_WORK ORDER:_
Search the records below for the word "dtype". Copy each line where it occurs.

Collection entries
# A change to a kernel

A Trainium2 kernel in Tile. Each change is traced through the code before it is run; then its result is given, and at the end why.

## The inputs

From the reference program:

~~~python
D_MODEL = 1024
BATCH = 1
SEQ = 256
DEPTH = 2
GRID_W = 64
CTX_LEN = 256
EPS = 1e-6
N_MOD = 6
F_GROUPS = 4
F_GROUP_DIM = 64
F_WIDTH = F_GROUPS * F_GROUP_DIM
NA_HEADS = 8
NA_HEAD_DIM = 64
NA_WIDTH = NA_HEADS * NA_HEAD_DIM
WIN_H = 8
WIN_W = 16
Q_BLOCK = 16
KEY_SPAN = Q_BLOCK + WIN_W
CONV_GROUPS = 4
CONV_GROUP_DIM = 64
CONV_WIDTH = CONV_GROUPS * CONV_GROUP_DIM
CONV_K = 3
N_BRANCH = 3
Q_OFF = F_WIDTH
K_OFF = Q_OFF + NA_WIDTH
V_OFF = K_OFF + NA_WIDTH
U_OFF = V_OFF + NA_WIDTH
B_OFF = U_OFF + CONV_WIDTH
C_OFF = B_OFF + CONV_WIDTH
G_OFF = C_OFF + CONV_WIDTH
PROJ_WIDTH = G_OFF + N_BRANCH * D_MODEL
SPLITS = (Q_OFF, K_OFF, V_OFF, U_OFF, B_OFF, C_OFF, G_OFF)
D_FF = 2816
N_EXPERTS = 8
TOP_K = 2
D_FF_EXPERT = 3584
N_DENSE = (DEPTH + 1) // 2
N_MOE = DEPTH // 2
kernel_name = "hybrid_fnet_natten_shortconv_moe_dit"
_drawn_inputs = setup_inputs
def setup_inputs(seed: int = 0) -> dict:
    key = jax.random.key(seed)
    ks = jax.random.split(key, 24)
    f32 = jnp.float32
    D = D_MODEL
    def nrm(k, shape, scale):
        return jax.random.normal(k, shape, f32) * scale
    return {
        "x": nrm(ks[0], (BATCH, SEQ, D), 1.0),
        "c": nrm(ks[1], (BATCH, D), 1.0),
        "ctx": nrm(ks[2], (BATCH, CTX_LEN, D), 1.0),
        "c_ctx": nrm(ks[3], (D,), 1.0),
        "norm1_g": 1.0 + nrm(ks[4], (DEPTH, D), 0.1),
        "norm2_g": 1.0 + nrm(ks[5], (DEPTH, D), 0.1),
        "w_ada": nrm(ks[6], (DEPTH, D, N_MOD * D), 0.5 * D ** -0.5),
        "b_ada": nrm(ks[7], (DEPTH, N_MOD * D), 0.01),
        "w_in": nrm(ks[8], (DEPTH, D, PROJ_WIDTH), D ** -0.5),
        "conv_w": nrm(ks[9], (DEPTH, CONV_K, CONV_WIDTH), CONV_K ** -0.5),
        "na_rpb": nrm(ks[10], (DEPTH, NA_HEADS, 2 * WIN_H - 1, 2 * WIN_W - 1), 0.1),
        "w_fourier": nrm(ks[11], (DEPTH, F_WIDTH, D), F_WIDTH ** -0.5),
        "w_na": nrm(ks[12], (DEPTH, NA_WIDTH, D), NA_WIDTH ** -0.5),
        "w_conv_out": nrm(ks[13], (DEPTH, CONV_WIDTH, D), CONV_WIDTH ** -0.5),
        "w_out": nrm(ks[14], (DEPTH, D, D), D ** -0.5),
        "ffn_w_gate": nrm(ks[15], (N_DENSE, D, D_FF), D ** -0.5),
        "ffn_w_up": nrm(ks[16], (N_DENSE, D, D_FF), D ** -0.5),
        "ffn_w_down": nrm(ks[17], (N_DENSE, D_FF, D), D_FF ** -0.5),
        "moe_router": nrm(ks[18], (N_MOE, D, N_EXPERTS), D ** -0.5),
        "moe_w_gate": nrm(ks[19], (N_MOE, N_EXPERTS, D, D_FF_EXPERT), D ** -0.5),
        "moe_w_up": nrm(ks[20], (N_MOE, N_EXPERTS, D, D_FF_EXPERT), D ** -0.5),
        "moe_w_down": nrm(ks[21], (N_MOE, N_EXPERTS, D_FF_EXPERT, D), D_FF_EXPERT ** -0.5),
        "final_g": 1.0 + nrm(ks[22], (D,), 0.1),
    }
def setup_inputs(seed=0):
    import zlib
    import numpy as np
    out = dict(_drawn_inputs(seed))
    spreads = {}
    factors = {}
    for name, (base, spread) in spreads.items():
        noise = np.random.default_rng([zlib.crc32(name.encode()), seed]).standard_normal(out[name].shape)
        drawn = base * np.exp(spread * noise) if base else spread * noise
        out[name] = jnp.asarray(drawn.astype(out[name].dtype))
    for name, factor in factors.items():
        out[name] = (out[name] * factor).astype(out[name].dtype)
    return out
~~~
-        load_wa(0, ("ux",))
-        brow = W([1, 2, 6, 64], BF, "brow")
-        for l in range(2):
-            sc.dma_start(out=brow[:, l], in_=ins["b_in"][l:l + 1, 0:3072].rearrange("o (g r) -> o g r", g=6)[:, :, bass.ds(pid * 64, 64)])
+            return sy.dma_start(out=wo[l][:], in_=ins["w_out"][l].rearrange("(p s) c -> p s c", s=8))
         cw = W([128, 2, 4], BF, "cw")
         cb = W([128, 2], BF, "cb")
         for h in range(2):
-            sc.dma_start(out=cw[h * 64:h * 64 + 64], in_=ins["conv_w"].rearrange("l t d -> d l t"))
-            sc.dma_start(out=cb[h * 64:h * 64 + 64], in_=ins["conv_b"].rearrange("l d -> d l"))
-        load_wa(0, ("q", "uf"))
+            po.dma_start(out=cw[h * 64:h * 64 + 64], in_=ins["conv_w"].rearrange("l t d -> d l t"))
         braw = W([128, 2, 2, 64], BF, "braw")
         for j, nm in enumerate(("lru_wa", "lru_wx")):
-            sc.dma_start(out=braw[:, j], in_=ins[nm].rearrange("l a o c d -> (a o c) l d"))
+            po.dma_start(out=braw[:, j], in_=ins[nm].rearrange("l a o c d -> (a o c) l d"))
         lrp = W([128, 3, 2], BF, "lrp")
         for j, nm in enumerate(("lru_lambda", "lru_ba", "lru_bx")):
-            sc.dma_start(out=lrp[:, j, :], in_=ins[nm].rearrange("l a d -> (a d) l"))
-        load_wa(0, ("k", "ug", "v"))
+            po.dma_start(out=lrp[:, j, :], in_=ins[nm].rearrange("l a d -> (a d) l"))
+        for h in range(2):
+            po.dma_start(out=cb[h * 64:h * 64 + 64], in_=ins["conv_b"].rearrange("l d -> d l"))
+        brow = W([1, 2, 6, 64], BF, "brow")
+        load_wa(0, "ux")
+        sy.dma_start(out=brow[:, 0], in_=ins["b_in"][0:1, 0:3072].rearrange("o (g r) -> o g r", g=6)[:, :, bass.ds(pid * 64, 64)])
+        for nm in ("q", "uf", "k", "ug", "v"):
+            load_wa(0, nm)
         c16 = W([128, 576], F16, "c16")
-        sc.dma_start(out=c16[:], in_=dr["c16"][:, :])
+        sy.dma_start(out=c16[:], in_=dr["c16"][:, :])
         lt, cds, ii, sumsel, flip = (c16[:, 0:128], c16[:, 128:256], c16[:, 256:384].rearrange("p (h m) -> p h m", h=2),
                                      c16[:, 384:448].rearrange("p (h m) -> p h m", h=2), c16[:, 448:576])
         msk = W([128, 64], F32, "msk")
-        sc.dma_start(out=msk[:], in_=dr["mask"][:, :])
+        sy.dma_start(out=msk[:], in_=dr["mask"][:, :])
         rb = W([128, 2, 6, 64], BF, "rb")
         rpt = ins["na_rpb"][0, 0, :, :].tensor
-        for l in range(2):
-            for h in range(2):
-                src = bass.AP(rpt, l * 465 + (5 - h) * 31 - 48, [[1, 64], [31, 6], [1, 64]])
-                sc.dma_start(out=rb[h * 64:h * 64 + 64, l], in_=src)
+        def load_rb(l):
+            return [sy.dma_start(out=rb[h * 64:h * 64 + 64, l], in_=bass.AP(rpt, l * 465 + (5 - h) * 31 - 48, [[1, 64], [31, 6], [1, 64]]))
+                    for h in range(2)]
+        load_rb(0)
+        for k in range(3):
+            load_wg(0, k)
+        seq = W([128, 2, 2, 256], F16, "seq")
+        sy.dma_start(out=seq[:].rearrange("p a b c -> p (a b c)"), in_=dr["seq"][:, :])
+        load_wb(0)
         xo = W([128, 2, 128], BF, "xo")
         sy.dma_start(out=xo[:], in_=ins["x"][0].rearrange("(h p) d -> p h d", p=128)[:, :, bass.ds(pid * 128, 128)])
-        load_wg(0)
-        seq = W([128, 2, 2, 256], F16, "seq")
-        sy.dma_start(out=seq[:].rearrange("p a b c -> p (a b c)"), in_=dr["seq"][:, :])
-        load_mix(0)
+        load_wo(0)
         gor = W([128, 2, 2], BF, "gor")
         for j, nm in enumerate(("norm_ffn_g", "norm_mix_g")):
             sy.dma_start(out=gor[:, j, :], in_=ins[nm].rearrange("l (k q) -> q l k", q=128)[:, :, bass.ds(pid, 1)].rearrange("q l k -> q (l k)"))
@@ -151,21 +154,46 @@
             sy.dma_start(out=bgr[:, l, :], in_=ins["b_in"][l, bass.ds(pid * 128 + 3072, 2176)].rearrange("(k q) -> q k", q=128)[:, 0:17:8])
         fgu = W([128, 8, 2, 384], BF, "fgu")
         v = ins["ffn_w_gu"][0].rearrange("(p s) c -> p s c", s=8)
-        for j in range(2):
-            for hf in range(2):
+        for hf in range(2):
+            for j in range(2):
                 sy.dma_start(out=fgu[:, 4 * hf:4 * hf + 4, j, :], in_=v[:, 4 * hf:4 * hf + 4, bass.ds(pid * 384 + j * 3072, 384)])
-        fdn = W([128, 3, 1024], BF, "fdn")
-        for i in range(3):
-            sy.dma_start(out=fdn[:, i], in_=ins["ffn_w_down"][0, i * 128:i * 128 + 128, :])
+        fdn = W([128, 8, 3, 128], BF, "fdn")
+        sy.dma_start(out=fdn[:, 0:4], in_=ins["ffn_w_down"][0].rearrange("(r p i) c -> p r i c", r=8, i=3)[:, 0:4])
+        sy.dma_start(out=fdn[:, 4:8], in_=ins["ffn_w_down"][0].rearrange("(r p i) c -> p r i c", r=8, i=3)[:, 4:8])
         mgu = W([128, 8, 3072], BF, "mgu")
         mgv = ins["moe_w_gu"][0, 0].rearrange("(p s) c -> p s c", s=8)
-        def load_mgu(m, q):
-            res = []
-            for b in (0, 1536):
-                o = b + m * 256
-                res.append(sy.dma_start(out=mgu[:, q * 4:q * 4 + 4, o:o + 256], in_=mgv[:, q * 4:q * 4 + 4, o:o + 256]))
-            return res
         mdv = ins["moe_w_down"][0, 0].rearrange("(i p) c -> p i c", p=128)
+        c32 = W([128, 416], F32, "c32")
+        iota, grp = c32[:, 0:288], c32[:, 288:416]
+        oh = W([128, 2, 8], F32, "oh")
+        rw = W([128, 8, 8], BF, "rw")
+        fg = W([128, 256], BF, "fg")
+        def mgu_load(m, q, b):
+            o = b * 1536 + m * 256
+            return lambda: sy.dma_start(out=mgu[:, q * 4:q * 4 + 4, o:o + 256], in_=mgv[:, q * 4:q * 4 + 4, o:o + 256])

_COMPLETED EXERCISE:_
        out[name] = jnp.asarray(drawn.astype(out[name].dtype))
        out[name] = (out[name] * factor).astype(out[name].dtype)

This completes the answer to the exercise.